> [REQUIRED WORK]
Every line of the entries below that mentions "numpy" is to be copied out.

Stored records
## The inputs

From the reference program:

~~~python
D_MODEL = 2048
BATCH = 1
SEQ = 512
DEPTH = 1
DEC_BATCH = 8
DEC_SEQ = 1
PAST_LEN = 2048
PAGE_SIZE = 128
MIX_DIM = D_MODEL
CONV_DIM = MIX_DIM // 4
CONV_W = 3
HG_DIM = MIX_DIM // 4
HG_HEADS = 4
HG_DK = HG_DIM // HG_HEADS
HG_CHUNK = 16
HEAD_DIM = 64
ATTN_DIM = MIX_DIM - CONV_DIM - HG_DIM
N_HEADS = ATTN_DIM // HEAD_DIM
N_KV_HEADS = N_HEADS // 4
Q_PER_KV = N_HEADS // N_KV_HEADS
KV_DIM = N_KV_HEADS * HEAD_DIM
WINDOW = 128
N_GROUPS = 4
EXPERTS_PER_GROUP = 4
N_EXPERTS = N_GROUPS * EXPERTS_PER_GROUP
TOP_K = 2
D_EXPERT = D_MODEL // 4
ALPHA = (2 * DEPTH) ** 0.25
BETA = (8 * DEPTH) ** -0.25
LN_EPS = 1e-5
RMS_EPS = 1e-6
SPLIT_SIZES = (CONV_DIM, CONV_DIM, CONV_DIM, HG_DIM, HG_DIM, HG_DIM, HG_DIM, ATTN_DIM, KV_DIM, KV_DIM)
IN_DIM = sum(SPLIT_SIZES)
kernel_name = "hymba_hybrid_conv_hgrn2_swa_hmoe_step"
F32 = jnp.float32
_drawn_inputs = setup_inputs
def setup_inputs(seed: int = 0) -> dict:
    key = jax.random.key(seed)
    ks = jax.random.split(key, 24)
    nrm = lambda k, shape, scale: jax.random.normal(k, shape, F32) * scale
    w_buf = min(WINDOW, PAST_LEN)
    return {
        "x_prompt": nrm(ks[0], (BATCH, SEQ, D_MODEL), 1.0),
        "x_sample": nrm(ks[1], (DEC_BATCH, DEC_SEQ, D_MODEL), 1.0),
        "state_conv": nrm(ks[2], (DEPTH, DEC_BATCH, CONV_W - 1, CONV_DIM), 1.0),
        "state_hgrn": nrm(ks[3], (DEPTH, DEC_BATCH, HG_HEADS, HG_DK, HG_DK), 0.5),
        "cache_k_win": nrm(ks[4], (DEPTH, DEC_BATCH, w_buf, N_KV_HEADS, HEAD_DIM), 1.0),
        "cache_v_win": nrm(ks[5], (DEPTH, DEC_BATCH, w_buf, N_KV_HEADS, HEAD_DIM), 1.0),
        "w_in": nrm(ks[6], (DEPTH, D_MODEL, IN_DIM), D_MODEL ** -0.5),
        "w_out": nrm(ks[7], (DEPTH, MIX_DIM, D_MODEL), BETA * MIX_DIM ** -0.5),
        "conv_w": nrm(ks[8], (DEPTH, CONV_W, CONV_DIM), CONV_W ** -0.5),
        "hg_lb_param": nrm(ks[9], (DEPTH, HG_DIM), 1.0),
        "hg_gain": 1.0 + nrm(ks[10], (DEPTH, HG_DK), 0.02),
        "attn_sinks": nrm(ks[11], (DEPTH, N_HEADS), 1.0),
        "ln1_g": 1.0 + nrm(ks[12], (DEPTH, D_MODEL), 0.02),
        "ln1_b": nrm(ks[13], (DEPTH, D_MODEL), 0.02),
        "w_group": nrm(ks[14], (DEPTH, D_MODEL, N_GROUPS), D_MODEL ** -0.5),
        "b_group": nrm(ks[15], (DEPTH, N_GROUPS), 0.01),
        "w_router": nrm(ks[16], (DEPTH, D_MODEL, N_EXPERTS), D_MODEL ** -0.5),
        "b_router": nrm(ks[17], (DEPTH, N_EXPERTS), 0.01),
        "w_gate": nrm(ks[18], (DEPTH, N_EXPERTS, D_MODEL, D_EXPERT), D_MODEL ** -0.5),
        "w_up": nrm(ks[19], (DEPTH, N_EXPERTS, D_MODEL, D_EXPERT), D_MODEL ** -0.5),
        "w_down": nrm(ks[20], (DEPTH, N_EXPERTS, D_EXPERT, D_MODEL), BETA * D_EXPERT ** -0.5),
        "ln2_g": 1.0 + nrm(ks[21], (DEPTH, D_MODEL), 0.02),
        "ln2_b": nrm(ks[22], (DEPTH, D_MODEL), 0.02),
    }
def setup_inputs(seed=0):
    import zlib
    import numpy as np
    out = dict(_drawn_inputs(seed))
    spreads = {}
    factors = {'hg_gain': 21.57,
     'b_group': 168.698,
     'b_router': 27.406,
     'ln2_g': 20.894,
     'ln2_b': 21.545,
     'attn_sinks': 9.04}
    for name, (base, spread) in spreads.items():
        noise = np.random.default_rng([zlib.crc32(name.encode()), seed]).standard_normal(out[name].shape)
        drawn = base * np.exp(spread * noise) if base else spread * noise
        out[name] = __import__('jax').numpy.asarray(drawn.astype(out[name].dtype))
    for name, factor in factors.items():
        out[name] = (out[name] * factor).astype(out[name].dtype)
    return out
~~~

> [REPLY TO THE EXERCISE]
    import numpy as np
        out[name] = __import__('jax').numpy.asarray(drawn.astype(out[name].dtype))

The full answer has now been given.